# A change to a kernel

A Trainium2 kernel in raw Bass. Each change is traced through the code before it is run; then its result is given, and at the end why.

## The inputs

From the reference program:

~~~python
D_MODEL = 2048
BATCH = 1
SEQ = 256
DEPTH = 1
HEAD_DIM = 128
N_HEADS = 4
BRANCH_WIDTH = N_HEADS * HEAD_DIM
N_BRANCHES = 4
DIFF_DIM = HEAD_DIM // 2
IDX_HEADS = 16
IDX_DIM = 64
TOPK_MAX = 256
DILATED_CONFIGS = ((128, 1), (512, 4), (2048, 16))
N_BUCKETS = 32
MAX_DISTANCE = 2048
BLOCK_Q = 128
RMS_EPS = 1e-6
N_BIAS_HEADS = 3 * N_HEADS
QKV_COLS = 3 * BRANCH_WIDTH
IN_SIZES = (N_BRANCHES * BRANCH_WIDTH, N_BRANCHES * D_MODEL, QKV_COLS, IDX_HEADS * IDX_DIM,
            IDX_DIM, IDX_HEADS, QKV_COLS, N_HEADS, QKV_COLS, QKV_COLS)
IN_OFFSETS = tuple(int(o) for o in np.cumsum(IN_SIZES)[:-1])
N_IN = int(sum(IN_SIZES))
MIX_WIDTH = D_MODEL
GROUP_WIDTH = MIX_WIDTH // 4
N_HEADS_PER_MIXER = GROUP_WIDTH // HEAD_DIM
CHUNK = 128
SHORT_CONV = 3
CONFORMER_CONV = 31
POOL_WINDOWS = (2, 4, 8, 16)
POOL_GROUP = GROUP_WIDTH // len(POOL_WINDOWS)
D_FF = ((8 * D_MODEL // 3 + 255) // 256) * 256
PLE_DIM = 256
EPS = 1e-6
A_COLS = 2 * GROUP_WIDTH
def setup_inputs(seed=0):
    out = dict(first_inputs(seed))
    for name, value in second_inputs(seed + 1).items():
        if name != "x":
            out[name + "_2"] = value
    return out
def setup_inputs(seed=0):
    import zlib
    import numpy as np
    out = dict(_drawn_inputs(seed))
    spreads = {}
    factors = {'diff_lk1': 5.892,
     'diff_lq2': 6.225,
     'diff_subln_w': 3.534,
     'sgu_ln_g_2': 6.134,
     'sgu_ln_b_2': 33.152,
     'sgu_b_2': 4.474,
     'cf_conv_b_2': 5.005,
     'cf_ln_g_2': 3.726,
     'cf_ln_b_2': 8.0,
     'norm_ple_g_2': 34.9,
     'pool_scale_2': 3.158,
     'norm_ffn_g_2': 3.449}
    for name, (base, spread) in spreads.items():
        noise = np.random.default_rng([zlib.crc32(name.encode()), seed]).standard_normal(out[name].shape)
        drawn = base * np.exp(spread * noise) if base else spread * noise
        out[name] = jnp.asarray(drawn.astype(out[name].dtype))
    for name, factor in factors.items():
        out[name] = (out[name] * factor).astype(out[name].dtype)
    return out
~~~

● ● ● ● ● ● ●

TRY IT: All of the records must be repeated exactly.

WRITTEN REPLY:
# A change to a kernel

A Trainium2 kernel in raw Bass. Each change is traced through the code before it is run; then its result is given, and at the end why.

## The inputs

From the reference program:

~~~python
D_MODEL = 2048
BATCH = 1
SEQ = 256
DEPTH = 1
HEAD_DIM = 128
N_HEADS = 4
BRANCH_WIDTH = N_HEADS * HEAD_DIM
N_BRANCHES = 4
DIFF_DIM = HEAD_DIM // 2
IDX_HEADS = 16
IDX_DIM = 64
TOPK_MAX = 256
DILATED_CONFIGS = ((128, 1), (512, 4), (2048, 16))
N_BUCKETS = 32
MAX_DISTANCE = 2048
BLOCK_Q = 128
RMS_EPS = 1e-6
N_BIAS_HEADS = 3 * N_HEADS
QKV_COLS = 3 * BRANCH_WIDTH
IN_SIZES = (N_BRANCHES * BRANCH_WIDTH, N_BRANCHES * D_MODEL, QKV_COLS, IDX_HEADS * IDX_DIM,
            IDX_DIM, IDX_HEADS, QKV_COLS, N_HEADS, QKV_COLS, QKV_COLS)
IN_OFFSETS = tuple(int(o) for o in np.cumsum(IN_SIZES)[:-1])
N_IN = int(sum(IN_SIZES))
MIX_WIDTH = D_MODEL
GROUP_WIDTH = MIX_WIDTH // 4
N_HEADS_PER_MIXER = GROUP_WIDTH // HEAD_DIM
CHUNK = 128
SHORT_CONV = 3
CONFORMER_CONV = 31
POOL_WINDOWS = (2, 4, 8, 16)
POOL_GROUP = GROUP_WIDTH // len(POOL_WINDOWS)
D_FF = ((8 * D_MODEL // 3 + 255) // 256) * 256
PLE_DIM = 256
EPS = 1e-6
A_COLS = 2 * GROUP_WIDTH
def setup_inputs(seed=0):
    out = dict(first_inputs(seed))
    for name, value in second_inputs(seed + 1).items():
        if name != "x":
            out[name + "_2"] = value
    return out
def setup_inputs(seed=0):
    import zlib
    import numpy as np
    out = dict(_drawn_inputs(seed))
    spreads = {}
    factors = {'diff_lk1': 5.892,
     'diff_lq2': 6.225,
     'diff_subln_w': 3.534,
     'sgu_ln_g_2': 6.134,
     'sgu_ln_b_2': 33.152,
     'sgu_b_2': 4.474,
     'cf_conv_b_2': 5.005,
     'cf_ln_g_2': 3.726,
     'cf_ln_b_2': 8.0,
     'norm_ple_g_2': 34.9,
     'pool_scale_2': 3.158,
     'norm_ffn_g_2': 3.449}
    for name, (base, spread) in spreads.items():
        noise = np.random.default_rng([zlib.crc32(name.encode()), seed]).standard_normal(out[name].shape)
        drawn = base * np.exp(spread * noise) if base else spread * noise
        out[name] = jnp.asarray(drawn.astype(out[name].dtype))
    for name, factor in factors.items():
        out[name] = (out[name] * factor).astype(out[name].dtype)
    return out
~~~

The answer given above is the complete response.